(Extracted records)
[Start of section]

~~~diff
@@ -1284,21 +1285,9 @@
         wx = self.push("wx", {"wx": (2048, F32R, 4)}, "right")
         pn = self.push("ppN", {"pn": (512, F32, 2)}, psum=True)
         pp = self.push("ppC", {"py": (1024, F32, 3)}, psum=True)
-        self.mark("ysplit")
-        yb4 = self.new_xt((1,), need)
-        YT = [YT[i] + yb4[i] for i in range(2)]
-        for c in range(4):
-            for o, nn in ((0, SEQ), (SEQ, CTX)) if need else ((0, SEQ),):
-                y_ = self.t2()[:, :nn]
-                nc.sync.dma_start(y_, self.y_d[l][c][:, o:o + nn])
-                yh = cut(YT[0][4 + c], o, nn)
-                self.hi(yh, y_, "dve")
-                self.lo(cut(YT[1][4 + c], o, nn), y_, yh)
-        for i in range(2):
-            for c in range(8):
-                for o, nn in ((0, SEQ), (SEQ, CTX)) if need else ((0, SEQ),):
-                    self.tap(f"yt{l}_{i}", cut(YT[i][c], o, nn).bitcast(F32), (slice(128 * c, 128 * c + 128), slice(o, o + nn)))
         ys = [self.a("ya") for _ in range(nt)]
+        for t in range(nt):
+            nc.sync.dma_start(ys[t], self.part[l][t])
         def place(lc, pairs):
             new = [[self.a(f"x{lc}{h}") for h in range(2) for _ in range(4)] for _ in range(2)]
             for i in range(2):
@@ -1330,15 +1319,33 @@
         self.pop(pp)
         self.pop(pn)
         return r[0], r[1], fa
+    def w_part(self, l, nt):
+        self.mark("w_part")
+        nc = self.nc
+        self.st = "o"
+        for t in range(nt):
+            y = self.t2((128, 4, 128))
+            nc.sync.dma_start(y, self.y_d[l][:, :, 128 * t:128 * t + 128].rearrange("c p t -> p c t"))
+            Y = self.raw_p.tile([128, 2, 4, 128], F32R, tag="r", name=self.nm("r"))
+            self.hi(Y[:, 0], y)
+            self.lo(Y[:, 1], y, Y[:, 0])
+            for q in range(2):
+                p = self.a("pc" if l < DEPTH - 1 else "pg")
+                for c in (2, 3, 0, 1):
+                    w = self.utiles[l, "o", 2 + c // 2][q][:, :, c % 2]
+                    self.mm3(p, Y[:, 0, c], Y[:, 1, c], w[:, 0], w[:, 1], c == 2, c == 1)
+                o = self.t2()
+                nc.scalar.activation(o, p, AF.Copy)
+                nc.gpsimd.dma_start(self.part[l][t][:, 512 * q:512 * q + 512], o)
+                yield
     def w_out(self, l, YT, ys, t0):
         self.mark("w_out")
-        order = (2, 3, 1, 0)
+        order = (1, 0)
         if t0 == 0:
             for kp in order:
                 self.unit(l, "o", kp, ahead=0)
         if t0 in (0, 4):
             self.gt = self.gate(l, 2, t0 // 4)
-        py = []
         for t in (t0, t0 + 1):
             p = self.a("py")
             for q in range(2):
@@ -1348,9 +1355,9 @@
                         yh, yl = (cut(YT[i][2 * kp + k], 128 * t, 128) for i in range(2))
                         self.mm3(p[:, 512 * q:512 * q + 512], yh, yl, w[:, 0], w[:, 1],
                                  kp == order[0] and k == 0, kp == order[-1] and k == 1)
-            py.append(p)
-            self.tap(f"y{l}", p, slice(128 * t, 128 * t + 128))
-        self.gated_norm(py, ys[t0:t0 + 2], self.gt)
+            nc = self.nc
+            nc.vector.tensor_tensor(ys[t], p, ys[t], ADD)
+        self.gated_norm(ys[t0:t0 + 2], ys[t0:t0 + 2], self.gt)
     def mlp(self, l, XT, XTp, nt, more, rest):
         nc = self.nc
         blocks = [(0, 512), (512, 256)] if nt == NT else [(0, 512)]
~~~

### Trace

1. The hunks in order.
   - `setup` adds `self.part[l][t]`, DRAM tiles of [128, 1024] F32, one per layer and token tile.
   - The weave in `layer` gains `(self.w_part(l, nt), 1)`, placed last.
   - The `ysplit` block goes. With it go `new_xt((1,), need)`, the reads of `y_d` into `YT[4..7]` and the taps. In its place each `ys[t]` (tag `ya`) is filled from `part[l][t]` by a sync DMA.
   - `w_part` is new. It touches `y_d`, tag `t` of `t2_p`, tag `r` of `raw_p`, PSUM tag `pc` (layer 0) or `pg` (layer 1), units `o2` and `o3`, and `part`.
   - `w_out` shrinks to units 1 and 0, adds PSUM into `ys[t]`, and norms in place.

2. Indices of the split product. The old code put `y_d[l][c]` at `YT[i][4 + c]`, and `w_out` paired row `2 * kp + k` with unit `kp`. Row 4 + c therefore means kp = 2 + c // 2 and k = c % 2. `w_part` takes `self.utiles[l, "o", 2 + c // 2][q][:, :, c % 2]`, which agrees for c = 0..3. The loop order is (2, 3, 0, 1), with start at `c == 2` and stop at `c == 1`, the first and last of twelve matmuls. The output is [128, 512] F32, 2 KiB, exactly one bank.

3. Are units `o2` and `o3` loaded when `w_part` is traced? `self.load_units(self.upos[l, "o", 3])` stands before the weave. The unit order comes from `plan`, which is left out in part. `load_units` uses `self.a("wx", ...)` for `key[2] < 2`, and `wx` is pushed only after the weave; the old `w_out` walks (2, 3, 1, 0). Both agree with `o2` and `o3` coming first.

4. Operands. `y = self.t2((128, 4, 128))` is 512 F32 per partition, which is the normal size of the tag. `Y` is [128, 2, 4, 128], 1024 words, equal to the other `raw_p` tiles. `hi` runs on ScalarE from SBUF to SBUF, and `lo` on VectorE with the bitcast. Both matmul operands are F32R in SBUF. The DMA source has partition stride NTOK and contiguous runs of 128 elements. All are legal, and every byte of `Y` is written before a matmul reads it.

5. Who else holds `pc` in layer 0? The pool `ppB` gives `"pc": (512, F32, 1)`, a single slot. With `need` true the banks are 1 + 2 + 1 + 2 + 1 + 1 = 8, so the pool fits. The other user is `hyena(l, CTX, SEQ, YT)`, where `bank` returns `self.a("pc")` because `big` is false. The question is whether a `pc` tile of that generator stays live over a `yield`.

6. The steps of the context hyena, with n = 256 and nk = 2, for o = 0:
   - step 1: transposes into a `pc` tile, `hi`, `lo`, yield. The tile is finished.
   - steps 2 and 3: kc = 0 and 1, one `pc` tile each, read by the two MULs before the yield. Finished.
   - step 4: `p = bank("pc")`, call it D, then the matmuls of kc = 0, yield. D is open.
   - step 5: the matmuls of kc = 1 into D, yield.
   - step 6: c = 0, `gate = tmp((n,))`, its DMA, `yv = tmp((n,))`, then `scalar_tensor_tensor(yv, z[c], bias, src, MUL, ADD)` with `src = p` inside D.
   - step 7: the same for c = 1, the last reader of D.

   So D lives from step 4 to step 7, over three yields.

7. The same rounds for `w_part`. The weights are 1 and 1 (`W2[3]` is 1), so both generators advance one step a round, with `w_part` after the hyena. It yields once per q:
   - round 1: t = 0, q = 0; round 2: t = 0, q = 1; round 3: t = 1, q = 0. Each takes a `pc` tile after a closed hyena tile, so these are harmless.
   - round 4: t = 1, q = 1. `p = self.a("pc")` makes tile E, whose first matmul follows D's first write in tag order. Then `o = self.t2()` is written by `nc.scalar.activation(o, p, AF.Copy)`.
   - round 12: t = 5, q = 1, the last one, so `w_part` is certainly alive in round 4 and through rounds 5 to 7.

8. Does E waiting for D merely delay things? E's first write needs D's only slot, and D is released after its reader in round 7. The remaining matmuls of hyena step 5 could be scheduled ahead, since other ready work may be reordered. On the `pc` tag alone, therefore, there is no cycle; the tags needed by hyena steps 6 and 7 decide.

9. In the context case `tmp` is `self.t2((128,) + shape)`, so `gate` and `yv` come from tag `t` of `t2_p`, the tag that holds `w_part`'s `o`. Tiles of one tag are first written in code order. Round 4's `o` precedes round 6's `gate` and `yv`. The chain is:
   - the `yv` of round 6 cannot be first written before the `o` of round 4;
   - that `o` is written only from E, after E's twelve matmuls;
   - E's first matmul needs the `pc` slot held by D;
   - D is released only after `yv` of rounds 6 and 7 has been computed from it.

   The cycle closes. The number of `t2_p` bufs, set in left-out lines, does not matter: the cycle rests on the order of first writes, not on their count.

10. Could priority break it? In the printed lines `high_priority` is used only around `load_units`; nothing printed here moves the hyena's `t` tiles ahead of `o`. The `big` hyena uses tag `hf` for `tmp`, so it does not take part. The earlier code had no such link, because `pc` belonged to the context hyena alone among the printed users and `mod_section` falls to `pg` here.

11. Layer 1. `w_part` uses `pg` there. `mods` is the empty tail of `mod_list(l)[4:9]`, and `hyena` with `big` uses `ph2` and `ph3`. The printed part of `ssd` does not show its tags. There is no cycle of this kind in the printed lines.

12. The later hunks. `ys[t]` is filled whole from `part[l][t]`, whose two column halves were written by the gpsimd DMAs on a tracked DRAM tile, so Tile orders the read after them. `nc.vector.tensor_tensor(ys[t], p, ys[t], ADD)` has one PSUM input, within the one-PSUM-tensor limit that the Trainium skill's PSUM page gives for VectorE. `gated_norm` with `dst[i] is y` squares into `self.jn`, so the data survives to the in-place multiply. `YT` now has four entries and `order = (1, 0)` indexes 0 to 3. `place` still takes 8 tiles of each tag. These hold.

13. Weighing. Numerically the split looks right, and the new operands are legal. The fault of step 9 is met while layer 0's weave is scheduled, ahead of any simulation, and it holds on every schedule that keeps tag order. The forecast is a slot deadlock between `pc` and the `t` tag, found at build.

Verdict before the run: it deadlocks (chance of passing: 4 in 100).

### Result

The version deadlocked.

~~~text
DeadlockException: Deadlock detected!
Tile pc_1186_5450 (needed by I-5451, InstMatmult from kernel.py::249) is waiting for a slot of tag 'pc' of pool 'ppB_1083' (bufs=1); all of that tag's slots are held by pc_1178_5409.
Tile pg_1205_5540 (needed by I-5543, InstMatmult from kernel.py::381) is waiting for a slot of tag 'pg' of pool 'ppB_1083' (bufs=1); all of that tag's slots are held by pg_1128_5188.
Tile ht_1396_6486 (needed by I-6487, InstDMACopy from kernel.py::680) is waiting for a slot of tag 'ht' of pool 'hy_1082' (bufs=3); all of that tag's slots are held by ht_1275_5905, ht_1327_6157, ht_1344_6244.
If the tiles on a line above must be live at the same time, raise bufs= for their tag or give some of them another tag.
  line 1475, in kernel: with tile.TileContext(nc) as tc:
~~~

[End of section]

What this task involves | Output only the lines from the one that contains "Tile pg_1205_5540 (needed" through the last line of the data above, each restated exactly.

Answer |
Tile pg_1205_5540 (needed by I-5543, InstMatmult from kernel.py::381) is waiting for a slot of tag 'pg' of pool 'ppB_1083' (bufs=1); all of that tag's slots are held by pg_1128_5188.
Tile ht_1396_6486 (needed by I-6487, InstDMACopy from kernel.py::680) is waiting for a slot of tag 'ht' of pool 'hy_1082' (bufs=3); all of that tag's slots are held by ht_1275_5905, ht_1327_6157, ht_1344_6244.
If the tiles on a line above must be live at the same time, raise bufs= for their tag or give some of them another tag.
  line 1475, in kernel: with tile.TileContext(nc) as tc:
~~~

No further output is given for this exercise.